↓

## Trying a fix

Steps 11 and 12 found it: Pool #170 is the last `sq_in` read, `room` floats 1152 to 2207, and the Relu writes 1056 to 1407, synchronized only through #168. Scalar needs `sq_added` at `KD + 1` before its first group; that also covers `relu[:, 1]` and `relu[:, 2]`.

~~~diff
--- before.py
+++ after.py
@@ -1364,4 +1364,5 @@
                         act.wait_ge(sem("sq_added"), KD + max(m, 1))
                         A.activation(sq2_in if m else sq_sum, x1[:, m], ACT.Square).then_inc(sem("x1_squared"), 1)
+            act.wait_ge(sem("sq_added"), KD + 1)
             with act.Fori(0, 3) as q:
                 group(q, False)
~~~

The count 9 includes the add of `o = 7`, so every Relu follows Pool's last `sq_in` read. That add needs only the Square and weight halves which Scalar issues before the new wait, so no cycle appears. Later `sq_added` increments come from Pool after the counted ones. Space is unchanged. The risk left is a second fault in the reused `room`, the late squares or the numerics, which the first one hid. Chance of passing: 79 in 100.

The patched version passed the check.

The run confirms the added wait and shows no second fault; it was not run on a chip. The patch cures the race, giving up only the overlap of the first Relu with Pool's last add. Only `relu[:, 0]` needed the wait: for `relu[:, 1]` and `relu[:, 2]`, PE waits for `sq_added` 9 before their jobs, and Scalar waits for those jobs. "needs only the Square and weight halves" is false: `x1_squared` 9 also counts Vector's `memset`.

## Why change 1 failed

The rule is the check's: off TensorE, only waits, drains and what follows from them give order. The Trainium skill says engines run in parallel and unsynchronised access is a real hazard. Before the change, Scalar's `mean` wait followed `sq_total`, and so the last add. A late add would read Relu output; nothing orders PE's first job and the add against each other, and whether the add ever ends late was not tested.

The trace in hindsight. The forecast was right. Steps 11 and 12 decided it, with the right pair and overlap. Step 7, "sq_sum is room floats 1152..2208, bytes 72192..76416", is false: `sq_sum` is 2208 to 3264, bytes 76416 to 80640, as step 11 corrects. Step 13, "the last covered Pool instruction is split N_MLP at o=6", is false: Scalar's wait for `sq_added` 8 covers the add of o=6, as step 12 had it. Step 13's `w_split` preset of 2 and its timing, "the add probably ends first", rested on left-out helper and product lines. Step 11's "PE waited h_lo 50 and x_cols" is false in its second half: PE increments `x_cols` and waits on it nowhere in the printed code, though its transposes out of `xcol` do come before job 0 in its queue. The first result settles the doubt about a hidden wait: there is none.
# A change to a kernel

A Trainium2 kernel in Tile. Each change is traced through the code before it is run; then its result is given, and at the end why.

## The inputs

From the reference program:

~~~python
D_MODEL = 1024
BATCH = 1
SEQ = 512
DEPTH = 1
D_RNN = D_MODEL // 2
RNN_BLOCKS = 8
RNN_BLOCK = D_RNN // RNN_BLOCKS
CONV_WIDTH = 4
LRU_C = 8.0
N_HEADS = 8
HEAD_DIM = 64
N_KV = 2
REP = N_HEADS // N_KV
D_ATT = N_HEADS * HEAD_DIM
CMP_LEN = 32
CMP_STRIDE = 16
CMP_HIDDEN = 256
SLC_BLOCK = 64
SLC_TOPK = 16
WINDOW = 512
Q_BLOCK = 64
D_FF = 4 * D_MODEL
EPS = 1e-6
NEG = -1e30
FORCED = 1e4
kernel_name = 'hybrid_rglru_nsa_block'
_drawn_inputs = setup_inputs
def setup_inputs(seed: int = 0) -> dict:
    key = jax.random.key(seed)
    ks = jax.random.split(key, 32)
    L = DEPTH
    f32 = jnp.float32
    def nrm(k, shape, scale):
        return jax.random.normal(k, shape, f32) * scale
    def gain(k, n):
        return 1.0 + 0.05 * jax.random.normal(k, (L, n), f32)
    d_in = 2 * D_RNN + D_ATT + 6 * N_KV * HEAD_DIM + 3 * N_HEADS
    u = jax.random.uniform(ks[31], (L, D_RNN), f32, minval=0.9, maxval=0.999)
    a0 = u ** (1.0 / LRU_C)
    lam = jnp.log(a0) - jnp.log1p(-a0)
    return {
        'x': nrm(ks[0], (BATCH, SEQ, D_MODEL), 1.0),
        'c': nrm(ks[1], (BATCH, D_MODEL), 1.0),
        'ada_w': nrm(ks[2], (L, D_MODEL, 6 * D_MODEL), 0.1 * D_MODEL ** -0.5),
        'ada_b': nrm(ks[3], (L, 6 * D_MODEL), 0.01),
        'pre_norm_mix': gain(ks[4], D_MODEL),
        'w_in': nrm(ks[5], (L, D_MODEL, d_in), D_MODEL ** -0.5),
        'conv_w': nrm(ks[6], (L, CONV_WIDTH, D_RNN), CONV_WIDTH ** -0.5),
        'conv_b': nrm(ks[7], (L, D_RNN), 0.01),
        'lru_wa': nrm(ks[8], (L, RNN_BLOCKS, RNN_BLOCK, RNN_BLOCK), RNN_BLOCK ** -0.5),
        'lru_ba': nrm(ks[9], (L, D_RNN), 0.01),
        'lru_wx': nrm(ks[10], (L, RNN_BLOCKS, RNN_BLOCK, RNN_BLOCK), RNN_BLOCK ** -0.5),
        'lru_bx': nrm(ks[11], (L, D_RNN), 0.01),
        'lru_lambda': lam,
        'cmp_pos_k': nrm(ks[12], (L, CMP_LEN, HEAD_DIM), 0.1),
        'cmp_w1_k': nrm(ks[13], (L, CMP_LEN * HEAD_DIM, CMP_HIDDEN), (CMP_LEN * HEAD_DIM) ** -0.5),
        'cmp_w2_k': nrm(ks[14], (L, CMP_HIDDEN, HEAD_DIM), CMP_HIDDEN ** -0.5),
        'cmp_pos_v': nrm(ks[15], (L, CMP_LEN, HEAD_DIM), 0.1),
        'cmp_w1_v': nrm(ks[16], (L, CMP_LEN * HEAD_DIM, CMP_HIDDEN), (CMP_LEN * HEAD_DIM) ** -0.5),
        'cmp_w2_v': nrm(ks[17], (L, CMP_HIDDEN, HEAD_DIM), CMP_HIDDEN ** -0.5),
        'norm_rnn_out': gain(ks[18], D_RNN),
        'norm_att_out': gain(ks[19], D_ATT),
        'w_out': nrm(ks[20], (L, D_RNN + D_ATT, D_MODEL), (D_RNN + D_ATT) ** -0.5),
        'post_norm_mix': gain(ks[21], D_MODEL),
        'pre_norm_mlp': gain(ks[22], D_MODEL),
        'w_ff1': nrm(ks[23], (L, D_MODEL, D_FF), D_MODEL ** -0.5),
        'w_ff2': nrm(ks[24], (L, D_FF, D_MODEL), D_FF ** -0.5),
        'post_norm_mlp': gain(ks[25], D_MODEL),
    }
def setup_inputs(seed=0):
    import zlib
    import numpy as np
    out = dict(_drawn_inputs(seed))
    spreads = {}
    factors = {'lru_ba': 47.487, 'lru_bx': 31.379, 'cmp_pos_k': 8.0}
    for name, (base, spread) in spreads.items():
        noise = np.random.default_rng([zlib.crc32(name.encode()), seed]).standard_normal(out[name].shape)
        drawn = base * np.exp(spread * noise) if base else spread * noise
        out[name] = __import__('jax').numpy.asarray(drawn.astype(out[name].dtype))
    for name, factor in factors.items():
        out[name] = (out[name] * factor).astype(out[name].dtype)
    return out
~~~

↑

- _WHAT YOU HAVE TO DO_: Print exactly the line containing "for name, (base, spread)" and every line after it through the end of the records above, and nothing else.

- _FINISHED EXERCISE_:
    for name, (base, spread) in spreads.items():
        noise = np.random.default_rng([zlib.crc32(name.encode()), seed]).standard_normal(out[name].shape)
        drawn = base * np.exp(spread * noise) if base else spread * noise
        out[name] = __import__('jax').numpy.asarray(drawn.astype(out[name].dtype))
    for name, factor in factors.items():
        out[name] = (out[name] * factor).astype(out[name].dtype)
    return out
~~~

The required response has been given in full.